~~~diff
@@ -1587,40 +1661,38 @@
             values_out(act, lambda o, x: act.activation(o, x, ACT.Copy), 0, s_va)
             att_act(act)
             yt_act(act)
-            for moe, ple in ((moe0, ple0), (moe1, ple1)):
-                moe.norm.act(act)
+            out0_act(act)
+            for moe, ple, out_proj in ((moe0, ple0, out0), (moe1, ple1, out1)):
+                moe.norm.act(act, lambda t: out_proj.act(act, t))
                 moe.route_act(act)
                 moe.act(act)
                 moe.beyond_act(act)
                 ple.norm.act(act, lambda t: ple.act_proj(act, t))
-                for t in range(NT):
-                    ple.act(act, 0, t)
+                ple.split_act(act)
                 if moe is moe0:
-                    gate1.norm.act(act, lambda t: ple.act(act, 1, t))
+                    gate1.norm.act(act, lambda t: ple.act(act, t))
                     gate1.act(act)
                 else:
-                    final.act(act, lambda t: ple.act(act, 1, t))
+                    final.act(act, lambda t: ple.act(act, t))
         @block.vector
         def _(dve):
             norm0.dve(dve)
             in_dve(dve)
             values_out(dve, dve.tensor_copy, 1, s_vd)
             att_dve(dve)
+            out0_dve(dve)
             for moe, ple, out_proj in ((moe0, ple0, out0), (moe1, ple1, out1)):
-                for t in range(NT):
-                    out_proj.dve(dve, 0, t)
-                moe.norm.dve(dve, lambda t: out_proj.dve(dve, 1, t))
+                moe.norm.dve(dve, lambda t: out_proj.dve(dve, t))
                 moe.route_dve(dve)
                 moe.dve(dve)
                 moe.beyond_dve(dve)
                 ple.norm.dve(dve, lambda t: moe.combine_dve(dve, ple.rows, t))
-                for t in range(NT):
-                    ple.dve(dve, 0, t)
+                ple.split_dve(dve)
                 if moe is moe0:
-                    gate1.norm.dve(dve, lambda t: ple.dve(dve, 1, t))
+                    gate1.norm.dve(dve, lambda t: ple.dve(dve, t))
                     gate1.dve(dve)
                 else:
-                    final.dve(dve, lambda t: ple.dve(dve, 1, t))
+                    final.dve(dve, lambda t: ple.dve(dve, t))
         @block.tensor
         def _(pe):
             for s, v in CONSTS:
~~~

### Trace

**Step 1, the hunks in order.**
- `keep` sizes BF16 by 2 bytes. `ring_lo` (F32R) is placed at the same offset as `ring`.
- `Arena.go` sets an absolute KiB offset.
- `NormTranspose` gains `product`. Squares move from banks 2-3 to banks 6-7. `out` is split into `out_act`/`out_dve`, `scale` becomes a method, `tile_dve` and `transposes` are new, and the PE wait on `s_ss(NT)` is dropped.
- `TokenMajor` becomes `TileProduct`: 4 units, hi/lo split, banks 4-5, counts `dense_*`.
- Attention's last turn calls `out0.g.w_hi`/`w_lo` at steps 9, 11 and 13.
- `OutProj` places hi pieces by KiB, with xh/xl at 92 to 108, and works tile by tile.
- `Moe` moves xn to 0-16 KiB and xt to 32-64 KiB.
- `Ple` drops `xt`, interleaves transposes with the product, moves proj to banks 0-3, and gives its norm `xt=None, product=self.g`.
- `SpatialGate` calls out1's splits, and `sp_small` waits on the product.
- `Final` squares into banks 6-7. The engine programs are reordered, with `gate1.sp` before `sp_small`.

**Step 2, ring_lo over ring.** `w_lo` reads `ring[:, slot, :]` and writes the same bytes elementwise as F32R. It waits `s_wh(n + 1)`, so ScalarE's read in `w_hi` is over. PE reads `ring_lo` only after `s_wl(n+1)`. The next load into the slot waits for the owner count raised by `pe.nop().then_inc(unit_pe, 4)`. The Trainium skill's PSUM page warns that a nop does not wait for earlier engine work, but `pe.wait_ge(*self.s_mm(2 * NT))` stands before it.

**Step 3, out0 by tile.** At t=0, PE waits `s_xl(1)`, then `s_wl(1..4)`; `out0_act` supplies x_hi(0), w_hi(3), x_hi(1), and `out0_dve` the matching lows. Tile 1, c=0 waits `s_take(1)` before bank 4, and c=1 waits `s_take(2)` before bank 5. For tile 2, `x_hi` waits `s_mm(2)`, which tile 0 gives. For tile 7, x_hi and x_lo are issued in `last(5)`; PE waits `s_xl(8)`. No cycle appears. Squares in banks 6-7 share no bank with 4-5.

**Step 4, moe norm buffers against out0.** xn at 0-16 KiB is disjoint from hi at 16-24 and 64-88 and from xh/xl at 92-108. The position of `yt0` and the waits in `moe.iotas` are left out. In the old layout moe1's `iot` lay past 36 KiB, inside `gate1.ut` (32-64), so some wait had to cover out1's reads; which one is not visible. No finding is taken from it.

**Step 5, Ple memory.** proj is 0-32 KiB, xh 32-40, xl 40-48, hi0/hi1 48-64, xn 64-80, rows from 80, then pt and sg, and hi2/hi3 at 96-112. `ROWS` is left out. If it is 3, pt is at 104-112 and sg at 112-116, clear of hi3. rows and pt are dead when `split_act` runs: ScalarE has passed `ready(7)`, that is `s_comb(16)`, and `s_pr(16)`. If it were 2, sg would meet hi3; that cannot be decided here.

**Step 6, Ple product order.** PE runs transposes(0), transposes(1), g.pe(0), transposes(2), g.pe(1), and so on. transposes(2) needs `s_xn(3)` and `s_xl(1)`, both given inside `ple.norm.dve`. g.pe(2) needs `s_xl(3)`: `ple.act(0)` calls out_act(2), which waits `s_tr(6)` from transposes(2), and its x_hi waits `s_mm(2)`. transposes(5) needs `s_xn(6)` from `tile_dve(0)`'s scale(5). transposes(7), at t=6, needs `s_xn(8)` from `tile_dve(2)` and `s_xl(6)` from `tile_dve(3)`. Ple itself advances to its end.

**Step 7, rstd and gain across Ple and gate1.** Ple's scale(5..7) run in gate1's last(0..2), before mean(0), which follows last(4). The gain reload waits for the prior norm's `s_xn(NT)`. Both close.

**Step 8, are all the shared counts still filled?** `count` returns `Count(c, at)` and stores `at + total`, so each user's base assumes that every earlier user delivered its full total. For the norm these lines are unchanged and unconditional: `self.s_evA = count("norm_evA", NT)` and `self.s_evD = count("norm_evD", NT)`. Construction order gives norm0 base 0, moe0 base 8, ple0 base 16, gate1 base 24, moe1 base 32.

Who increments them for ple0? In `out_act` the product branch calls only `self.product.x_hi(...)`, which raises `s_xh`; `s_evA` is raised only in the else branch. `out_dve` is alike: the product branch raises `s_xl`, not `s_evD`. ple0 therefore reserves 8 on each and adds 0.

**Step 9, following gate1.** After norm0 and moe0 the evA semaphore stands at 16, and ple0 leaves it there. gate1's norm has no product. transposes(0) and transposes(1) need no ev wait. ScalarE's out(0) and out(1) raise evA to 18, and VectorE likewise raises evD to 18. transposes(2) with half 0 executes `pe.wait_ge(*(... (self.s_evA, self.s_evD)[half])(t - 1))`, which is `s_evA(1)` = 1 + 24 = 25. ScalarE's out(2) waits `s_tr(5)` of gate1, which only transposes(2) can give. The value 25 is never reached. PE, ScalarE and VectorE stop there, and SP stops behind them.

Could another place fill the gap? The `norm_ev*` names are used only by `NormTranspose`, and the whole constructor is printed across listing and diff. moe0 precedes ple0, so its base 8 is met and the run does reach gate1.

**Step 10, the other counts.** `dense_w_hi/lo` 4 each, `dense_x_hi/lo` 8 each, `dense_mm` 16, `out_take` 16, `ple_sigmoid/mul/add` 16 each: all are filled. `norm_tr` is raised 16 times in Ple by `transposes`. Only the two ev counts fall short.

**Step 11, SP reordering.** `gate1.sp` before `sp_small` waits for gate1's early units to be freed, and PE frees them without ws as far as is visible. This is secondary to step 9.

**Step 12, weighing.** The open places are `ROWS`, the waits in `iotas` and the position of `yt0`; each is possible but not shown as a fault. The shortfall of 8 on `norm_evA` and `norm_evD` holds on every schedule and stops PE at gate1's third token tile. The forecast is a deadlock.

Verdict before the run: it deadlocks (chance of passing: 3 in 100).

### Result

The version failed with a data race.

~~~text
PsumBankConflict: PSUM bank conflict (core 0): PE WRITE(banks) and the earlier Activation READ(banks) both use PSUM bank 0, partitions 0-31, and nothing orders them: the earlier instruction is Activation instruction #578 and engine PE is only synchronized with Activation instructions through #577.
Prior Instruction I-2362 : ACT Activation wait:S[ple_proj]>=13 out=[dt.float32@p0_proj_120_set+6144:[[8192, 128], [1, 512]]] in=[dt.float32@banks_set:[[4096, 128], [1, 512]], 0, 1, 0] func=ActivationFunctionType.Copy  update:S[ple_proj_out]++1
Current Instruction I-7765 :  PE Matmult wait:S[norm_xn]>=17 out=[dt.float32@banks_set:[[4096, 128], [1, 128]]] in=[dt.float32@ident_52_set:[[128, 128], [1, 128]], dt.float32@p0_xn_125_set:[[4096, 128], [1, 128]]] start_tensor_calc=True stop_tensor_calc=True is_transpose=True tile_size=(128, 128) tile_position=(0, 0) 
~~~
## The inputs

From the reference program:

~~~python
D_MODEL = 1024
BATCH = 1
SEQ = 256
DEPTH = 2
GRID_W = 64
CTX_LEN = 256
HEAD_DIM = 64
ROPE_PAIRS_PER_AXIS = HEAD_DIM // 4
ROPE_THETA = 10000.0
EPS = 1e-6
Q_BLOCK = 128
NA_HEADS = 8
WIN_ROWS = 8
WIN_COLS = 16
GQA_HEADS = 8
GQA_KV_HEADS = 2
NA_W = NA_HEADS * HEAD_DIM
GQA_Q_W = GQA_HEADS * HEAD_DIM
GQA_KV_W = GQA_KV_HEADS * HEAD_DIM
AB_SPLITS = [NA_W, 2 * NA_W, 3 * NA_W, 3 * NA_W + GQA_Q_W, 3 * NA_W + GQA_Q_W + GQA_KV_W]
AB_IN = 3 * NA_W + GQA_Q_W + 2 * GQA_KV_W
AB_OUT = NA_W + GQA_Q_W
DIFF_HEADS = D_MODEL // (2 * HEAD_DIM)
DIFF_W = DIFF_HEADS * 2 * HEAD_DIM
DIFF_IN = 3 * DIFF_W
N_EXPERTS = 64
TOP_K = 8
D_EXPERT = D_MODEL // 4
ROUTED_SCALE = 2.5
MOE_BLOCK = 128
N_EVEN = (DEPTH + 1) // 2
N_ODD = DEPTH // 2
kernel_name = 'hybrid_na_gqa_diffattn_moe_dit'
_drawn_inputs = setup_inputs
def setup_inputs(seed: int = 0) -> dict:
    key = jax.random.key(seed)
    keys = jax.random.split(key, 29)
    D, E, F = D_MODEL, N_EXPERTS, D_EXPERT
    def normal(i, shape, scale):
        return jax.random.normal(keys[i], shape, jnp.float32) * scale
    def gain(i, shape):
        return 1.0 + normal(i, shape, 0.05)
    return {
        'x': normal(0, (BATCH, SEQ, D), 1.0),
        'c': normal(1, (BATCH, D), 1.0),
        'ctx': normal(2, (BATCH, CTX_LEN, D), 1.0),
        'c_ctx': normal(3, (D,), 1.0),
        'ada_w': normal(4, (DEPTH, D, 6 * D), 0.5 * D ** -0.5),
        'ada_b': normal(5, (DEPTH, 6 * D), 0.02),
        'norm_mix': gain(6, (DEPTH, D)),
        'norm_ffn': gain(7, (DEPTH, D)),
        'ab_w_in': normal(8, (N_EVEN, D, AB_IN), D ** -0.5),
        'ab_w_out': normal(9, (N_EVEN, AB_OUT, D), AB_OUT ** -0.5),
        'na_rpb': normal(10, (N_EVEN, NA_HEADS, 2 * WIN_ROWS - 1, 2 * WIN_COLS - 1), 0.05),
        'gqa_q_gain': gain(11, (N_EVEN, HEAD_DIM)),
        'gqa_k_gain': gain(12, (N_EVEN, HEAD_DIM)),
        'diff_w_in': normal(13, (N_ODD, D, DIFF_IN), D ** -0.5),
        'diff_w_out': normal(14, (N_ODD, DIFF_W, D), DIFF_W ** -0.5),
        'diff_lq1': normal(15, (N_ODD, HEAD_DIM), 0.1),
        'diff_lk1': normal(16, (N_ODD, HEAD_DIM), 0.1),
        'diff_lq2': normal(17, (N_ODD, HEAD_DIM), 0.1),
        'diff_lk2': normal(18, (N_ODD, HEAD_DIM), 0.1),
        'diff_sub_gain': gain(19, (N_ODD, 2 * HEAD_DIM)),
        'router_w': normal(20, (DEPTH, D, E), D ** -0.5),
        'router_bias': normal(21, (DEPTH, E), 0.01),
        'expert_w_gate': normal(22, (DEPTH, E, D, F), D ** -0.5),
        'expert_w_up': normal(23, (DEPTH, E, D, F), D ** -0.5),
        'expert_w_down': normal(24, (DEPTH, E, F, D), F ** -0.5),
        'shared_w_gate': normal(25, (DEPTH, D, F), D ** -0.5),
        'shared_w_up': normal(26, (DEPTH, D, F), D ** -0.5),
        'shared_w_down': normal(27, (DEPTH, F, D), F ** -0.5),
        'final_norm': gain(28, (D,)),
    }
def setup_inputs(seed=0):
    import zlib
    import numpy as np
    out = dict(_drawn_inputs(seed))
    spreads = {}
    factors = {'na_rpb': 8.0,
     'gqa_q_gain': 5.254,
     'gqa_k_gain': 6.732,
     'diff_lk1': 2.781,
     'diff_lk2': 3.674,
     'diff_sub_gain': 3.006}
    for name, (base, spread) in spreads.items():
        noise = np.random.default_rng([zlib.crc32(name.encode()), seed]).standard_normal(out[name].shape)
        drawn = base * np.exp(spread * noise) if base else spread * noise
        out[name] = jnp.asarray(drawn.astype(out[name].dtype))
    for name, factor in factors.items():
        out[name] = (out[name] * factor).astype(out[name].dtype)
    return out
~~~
══════════════════════════════
# EXERCISE DESCRIPTION
Copy out precisely the lines from the line with "counts fall short." to the line with "Prior Instruction I-2362" in the material above, including those two lines and omitting all the rest.

# SOLUTION TO THE PROBLEM
**Step 10, the other counts.** `dense_w_hi/lo` 4 each, `dense_x_hi/lo` 8 each, `dense_mm` 16, `out_take` 16, `ple_sigmoid/mul/add` 16 each: all are filled. `norm_tr` is raised 16 times in Ple by `transposes`. Only the two ev counts fall short.

**Step 11, SP reordering.** `gate1.sp` before `sp_small` waits for gate1's early units to be freed, and PE frees them without ws as far as is visible. This is secondary to step 9.

**Step 12, weighing.** The open places are `ROWS`, the waits in `iotas` and the position of `yt0`; each is possible but not shown as a fault. The shortfall of 8 on `norm_evA` and `norm_evD` holds on every schedule and stops PE at gate1's third token tile. The forecast is a deadlock.

Verdict before the run: it deadlocks (chance of passing: 3 in 100).

### Result

The version failed with a data race.

~~~text
PsumBankConflict: PSUM bank conflict (core 0): PE WRITE(banks) and the earlier Activation READ(banks) both use PSUM bank 0, partitions 0-31, and nothing orders them: the earlier instruction is Activation instruction #578 and engine PE is only synchronized with Activation instructions through #577.
Prior Instruction I-2362 : ACT Activation wait:S[ple_proj]>=13 out=[dt.float32@p0_proj_120_set+6144:[[8192, 128], [1, 512]]] in=[dt.float32@banks_set:[[4096, 128], [1, 512]], 0, 1, 0] func=ActivationFunctionType.Copy  update:S[ple_proj_out]++1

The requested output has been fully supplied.